=== Section Start ===

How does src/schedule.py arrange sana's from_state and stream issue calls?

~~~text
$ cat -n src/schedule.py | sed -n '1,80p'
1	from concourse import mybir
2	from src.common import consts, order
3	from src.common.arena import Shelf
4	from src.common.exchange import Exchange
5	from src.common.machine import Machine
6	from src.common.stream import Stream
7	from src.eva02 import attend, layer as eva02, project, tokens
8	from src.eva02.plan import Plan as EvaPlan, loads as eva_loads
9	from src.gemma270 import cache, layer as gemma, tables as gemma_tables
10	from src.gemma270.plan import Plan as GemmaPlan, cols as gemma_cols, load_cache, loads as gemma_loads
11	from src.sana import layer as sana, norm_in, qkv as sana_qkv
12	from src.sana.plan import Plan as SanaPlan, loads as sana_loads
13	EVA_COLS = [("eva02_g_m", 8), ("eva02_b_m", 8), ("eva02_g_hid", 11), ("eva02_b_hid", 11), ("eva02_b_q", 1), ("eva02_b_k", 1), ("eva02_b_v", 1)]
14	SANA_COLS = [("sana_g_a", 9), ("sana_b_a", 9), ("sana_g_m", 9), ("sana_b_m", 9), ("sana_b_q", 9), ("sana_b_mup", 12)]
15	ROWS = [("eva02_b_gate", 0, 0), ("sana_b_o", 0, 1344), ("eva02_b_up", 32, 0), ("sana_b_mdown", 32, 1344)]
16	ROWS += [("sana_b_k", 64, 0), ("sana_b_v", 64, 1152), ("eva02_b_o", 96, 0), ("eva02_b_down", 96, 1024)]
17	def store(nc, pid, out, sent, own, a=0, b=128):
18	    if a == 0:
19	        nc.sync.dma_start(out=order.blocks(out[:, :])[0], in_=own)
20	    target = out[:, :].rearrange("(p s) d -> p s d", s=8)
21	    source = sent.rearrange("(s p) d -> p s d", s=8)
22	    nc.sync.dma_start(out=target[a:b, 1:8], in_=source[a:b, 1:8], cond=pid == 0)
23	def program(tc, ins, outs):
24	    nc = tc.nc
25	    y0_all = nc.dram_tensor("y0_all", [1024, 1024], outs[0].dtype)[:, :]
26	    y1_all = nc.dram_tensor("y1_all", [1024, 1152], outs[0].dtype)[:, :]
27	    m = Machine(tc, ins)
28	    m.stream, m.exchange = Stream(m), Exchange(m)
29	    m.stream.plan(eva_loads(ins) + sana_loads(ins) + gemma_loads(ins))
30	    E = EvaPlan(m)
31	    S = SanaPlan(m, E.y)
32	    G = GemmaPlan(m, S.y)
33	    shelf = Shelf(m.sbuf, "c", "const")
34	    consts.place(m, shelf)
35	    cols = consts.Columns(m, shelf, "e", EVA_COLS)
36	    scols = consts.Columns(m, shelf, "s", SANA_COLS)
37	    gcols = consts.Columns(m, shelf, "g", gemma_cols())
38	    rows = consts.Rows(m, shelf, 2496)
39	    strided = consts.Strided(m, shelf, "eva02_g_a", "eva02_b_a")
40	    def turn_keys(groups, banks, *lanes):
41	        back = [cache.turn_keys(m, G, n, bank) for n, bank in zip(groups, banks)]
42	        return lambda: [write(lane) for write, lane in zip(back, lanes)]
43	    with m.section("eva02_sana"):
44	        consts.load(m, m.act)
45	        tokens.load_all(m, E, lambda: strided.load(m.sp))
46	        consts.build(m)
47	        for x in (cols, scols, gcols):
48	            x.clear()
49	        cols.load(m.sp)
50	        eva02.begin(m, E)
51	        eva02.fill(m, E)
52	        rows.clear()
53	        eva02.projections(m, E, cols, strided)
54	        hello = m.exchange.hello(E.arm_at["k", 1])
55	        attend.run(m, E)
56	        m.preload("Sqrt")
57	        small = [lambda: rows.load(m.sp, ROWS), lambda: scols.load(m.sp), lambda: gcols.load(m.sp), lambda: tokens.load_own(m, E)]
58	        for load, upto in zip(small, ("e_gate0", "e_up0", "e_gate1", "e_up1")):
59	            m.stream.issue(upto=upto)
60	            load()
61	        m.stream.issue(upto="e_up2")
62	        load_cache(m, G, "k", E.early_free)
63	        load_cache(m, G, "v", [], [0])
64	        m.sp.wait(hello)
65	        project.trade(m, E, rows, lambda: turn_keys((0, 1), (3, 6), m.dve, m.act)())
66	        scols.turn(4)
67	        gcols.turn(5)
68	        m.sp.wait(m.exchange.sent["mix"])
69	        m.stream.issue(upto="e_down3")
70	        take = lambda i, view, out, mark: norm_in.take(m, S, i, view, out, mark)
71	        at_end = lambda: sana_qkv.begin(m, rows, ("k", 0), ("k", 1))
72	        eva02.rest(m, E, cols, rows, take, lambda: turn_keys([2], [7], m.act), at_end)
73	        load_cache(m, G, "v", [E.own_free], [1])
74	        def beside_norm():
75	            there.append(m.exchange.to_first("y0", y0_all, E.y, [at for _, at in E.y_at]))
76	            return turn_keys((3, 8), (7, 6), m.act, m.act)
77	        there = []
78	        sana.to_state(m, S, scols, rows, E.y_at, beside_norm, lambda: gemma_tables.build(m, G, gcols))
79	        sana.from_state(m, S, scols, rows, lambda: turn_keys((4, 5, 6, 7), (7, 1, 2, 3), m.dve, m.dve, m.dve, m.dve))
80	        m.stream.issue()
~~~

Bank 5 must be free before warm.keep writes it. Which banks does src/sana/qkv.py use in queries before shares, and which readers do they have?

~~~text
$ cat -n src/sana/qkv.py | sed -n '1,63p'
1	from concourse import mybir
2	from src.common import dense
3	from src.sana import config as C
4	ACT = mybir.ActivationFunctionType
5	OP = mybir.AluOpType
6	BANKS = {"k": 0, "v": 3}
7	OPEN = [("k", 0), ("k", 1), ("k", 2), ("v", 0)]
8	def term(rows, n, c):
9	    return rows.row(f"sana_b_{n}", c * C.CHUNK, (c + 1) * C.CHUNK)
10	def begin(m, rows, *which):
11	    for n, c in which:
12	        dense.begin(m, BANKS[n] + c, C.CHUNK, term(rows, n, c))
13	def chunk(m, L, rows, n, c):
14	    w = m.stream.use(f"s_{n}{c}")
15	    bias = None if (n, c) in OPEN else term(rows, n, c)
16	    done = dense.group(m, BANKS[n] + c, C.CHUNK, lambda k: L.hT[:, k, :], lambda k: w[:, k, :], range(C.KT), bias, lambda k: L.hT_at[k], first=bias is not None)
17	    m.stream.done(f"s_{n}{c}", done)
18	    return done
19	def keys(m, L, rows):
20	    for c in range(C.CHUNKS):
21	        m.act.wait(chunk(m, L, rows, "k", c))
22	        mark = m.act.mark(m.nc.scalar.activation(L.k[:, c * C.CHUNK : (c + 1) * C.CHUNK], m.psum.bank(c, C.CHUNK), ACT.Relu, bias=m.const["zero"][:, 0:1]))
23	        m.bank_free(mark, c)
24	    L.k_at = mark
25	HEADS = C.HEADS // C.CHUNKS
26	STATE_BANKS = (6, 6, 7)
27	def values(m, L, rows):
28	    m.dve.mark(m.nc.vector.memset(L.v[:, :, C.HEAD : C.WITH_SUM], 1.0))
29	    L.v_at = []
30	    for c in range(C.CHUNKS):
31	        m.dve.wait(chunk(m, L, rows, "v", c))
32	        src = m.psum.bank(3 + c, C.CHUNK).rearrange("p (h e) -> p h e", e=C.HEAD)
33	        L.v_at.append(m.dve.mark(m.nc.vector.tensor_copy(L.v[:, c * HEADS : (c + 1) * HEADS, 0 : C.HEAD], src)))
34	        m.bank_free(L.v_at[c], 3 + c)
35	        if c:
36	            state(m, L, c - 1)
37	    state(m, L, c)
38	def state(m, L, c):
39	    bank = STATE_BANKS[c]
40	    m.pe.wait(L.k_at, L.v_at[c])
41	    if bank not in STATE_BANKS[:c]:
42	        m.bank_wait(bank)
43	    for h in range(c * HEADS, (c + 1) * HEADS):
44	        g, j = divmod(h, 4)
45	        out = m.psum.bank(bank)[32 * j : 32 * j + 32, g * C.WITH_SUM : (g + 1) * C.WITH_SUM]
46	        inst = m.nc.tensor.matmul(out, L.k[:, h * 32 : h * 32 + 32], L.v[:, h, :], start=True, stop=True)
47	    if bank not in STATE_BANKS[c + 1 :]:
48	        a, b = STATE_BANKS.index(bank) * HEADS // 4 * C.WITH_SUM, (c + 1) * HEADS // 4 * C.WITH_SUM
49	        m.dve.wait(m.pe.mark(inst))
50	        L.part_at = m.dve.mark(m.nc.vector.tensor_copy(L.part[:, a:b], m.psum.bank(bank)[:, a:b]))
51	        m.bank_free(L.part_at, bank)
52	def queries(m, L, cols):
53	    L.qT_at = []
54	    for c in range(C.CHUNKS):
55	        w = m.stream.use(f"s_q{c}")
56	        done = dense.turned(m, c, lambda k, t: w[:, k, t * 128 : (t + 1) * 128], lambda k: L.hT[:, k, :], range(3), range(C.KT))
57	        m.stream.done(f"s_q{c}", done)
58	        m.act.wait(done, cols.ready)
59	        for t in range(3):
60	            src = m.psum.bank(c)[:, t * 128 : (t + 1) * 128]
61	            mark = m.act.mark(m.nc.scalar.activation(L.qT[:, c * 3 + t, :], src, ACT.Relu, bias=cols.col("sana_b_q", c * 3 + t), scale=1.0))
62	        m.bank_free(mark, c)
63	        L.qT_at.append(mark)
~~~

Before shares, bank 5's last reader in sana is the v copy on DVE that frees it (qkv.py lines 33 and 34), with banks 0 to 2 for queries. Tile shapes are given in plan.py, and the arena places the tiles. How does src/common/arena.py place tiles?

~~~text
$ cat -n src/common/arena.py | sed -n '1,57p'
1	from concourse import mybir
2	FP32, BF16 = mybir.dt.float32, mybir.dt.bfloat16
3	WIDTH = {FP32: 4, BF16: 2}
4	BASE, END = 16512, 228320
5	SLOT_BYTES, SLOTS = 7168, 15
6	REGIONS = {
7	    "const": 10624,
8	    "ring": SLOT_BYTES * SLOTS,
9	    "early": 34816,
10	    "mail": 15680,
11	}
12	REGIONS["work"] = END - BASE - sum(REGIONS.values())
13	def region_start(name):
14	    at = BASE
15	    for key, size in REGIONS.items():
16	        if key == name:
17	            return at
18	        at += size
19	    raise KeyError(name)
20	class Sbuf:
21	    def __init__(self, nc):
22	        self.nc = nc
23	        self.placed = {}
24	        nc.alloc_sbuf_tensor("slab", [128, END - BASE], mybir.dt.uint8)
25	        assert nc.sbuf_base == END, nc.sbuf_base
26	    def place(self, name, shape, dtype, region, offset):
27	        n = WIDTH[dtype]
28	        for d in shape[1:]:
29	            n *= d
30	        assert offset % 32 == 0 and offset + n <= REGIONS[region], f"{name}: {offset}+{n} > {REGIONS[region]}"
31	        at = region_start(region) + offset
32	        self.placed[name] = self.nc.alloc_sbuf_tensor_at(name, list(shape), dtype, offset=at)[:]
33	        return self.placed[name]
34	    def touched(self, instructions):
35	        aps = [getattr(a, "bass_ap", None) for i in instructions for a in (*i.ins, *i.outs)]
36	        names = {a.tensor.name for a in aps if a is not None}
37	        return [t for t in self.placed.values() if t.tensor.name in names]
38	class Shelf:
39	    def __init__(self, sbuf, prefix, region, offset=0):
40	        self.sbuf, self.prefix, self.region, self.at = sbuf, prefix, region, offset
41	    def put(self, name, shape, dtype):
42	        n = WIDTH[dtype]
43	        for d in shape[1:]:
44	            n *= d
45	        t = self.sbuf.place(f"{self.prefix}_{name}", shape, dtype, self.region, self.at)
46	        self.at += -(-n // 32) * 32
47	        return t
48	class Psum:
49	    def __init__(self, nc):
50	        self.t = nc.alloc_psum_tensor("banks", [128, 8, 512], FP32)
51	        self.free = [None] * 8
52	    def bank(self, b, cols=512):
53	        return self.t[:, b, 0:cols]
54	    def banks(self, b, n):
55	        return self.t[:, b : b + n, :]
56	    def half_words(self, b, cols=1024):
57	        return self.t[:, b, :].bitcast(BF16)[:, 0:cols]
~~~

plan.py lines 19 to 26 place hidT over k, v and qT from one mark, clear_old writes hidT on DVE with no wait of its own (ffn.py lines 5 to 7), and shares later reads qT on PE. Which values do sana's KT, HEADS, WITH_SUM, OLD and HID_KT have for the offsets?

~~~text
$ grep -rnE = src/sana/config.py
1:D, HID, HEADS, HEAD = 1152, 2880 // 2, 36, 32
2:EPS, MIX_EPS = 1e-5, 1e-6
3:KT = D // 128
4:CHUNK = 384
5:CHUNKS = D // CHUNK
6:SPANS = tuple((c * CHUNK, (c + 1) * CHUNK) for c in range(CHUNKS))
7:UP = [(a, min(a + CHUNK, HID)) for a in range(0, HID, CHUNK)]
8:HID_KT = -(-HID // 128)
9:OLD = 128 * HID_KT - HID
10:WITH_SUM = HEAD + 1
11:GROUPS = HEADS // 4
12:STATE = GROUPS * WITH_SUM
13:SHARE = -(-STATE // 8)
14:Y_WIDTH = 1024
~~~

=== Section End ===

ACTIVITY
Filter the listing above by the word "sync"; copy each line that passes.

EXPECTED ANSWER
19	        nc.sync.dma_start(out=order.blocks(out[:, :])[0], in_=own)
22	    nc.sync.dma_start(out=target[a:b, 1:8], in_=source[a:b, 1:8], cond=pid == 0)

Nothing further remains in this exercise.